#### [REQUIRED ACTION]
Please reproduce exactly the lines from the start of the records through the one containing "- PE, unit 179: the", and nothing more.

Recorded data

◆ ◆ ◆ ◆ ◆

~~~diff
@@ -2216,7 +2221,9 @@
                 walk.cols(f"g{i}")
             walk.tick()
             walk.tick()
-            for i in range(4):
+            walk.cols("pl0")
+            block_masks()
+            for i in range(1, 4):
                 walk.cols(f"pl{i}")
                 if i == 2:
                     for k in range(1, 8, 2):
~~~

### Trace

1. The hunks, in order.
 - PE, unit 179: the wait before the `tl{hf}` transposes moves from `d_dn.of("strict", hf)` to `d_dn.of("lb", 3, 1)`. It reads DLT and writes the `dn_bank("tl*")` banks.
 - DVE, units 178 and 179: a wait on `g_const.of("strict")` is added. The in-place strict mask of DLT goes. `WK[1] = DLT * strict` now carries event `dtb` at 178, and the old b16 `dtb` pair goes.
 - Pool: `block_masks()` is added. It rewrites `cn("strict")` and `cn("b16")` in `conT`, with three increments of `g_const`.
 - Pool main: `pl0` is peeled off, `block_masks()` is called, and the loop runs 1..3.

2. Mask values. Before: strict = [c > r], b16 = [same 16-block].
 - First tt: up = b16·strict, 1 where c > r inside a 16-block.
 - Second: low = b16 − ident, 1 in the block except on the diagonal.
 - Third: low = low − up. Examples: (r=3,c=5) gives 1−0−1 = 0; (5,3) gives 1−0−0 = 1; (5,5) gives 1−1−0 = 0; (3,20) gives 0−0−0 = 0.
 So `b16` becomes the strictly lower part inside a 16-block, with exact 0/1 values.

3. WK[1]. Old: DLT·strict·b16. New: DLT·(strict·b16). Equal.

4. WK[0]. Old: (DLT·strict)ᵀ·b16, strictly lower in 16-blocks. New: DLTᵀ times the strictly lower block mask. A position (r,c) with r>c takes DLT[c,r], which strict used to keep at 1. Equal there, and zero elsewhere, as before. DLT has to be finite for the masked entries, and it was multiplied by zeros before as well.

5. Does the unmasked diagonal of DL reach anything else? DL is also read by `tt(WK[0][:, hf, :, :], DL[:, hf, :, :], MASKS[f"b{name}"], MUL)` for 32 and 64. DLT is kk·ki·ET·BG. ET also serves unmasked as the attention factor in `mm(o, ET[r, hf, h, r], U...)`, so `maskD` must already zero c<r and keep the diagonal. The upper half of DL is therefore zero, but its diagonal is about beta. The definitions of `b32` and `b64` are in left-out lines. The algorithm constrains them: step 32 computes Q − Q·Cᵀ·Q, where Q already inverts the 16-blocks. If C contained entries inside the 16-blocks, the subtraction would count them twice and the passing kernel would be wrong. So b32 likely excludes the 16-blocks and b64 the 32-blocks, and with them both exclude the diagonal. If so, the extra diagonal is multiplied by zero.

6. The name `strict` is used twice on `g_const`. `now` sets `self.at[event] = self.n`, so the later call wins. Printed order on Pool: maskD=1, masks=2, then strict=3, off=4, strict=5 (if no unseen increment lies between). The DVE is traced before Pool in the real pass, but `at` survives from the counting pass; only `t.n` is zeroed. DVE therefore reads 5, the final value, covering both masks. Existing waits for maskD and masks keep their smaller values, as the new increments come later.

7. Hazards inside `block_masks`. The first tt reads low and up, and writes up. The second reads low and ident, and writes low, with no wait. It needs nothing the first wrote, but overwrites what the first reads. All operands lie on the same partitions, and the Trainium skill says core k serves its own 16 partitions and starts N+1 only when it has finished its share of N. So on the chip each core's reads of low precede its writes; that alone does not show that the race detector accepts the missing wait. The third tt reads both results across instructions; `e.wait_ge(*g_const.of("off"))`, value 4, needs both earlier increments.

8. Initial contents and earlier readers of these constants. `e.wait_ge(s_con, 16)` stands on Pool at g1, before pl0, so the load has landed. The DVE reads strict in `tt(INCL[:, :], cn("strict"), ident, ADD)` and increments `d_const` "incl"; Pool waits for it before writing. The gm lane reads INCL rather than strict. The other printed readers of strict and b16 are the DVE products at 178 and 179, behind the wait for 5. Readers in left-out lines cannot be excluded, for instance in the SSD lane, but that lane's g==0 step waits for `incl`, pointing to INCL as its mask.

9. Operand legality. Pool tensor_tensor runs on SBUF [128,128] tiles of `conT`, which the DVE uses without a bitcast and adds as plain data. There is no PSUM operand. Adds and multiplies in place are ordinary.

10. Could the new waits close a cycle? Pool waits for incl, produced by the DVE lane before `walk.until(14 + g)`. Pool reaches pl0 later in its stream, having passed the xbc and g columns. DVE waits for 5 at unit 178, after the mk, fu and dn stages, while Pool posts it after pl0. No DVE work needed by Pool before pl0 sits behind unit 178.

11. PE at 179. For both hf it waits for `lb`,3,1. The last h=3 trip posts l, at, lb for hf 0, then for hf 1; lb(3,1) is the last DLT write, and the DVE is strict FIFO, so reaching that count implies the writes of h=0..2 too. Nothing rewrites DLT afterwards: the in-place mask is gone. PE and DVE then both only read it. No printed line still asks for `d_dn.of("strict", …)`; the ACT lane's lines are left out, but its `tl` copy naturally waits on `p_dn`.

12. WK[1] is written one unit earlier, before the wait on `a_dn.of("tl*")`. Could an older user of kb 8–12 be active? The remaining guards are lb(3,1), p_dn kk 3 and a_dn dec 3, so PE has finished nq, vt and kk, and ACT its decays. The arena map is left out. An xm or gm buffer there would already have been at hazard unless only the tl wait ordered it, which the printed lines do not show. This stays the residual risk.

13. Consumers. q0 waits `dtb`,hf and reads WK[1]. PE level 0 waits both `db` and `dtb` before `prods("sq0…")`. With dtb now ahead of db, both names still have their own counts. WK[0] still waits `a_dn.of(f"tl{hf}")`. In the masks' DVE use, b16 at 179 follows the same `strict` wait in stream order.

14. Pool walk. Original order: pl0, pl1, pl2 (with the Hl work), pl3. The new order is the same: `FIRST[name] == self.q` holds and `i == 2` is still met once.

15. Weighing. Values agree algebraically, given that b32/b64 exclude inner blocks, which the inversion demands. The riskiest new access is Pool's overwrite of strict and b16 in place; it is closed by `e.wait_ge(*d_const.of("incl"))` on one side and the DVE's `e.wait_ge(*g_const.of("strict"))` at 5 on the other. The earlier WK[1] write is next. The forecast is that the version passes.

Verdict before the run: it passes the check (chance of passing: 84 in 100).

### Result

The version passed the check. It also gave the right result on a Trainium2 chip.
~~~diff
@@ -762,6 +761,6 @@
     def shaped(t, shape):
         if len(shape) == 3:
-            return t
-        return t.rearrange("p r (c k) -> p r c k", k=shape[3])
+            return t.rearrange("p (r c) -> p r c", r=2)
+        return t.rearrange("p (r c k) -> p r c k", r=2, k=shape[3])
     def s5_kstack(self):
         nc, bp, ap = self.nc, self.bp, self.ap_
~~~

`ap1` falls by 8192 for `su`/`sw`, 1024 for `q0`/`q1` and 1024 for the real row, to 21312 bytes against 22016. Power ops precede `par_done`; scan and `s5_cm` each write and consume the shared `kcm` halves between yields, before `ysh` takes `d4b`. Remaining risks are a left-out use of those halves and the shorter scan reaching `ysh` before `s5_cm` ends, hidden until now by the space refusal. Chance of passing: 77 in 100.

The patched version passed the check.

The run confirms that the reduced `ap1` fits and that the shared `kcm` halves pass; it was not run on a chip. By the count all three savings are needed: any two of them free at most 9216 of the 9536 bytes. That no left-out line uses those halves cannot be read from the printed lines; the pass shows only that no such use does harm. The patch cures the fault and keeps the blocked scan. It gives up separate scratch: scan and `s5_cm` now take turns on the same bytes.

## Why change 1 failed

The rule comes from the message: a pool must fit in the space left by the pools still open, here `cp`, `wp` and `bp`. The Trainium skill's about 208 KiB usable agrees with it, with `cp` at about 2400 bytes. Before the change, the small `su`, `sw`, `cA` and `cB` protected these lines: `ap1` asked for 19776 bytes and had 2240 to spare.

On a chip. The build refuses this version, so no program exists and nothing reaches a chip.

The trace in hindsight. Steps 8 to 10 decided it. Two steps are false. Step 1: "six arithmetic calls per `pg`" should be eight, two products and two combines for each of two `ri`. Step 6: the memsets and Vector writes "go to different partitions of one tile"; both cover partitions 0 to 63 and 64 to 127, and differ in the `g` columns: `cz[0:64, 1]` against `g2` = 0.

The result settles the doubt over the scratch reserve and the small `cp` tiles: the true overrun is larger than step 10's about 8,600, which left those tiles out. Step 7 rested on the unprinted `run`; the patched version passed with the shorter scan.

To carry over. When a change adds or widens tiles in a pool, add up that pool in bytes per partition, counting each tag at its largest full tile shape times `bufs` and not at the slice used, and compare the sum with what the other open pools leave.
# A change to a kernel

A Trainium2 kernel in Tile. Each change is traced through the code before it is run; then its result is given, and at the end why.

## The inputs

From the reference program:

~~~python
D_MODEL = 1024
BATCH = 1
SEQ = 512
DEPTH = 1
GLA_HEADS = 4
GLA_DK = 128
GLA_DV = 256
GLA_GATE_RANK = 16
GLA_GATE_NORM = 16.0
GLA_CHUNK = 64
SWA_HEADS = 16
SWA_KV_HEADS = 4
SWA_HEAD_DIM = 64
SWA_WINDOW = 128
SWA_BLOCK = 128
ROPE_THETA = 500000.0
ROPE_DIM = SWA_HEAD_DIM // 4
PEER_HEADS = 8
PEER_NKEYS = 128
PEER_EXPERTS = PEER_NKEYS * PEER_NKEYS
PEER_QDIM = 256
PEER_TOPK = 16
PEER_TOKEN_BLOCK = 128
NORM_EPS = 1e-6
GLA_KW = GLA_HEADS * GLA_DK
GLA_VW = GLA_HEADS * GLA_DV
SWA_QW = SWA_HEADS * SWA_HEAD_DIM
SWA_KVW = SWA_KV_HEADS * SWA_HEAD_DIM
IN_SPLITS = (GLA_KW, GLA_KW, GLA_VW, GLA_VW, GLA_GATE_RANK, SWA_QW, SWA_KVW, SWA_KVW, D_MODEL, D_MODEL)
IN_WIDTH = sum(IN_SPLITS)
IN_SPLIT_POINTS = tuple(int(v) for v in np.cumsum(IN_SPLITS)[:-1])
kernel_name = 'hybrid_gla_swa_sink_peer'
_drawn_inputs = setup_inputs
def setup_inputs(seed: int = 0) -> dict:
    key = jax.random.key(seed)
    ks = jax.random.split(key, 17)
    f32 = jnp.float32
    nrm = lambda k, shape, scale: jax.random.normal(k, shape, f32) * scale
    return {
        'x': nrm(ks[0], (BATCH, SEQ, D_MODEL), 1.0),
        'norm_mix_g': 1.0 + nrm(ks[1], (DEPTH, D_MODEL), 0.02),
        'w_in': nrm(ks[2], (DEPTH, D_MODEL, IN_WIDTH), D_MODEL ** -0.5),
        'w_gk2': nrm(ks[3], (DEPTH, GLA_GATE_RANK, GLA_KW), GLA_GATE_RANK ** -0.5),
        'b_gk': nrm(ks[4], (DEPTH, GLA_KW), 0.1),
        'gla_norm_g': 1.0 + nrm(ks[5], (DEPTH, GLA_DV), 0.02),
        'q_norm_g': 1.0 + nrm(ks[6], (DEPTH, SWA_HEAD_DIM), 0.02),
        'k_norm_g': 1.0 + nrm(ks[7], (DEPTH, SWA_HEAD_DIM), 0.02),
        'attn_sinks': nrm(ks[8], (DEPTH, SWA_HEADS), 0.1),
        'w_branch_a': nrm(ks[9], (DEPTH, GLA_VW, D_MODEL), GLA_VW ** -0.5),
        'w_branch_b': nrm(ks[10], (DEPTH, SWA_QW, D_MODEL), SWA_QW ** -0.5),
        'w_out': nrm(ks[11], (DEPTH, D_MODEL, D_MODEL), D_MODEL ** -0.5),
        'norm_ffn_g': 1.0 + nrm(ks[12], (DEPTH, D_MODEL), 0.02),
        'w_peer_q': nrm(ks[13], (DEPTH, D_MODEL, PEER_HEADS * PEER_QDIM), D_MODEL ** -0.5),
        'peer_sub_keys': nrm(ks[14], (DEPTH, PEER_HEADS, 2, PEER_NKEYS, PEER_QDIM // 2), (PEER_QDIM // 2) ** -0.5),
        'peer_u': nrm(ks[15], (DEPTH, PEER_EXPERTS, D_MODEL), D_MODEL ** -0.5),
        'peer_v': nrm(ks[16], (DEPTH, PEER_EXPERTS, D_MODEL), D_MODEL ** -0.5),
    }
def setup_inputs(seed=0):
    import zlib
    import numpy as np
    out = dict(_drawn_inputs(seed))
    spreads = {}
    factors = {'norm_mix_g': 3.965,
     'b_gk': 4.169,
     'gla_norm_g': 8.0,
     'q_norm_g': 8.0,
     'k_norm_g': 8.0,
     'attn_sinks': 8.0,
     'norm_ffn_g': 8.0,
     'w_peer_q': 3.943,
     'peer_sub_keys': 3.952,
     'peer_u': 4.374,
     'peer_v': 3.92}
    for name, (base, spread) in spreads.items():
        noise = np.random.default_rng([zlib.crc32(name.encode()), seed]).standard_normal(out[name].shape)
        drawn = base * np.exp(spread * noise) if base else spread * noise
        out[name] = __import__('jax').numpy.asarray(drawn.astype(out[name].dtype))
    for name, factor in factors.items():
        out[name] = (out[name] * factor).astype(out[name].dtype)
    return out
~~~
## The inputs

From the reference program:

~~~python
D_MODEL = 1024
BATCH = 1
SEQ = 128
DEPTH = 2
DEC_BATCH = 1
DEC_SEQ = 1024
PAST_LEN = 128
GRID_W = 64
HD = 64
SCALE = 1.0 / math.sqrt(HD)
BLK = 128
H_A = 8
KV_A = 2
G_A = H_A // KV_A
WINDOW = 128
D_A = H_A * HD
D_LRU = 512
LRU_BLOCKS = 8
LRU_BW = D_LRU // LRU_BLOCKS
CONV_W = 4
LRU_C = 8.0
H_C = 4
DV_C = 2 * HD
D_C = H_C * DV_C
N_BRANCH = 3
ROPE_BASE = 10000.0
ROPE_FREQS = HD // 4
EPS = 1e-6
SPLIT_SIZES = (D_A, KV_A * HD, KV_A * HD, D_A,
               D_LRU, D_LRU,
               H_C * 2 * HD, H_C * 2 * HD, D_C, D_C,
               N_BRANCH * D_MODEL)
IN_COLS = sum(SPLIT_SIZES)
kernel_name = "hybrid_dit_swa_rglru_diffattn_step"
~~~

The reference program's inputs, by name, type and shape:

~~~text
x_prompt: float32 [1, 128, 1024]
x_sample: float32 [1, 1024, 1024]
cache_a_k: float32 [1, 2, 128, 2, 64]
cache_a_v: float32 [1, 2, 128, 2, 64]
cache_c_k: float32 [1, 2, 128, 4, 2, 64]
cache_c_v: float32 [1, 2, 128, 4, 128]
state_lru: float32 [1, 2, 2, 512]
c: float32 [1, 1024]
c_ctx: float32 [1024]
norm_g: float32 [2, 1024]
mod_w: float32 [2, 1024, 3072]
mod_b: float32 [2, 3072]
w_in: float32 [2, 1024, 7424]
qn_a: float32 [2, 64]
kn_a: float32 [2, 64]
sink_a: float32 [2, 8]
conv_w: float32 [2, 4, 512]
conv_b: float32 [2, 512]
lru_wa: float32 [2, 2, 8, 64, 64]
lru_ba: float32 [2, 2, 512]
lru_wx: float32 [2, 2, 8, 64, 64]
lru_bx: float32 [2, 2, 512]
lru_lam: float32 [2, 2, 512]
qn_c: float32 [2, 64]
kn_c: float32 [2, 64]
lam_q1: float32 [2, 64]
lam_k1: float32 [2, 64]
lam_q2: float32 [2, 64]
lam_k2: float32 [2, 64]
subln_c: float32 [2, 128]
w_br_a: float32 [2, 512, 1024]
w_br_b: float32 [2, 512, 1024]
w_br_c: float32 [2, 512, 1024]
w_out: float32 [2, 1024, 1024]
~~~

◆ ◆ ◆ ◆ ◆

#### [RESPONSE TO THE TASK]
~~~diff
@@ -2216,7 +2221,9 @@
                 walk.cols(f"g{i}")
             walk.tick()
             walk.tick()
-            for i in range(4):
+            walk.cols("pl0")
+            block_masks()
+            for i in range(1, 4):
                 walk.cols(f"pl{i}")
                 if i == 2:
                     for k in range(1, 8, 2):
~~~

### Trace

1. The hunks, in order.
 - PE, unit 179: the wait before the `tl{hf}` transposes moves from `d_dn.of("strict", hf)` to `d_dn.of("lb", 3, 1)`. It reads DLT and writes the `dn_bank("tl*")` banks.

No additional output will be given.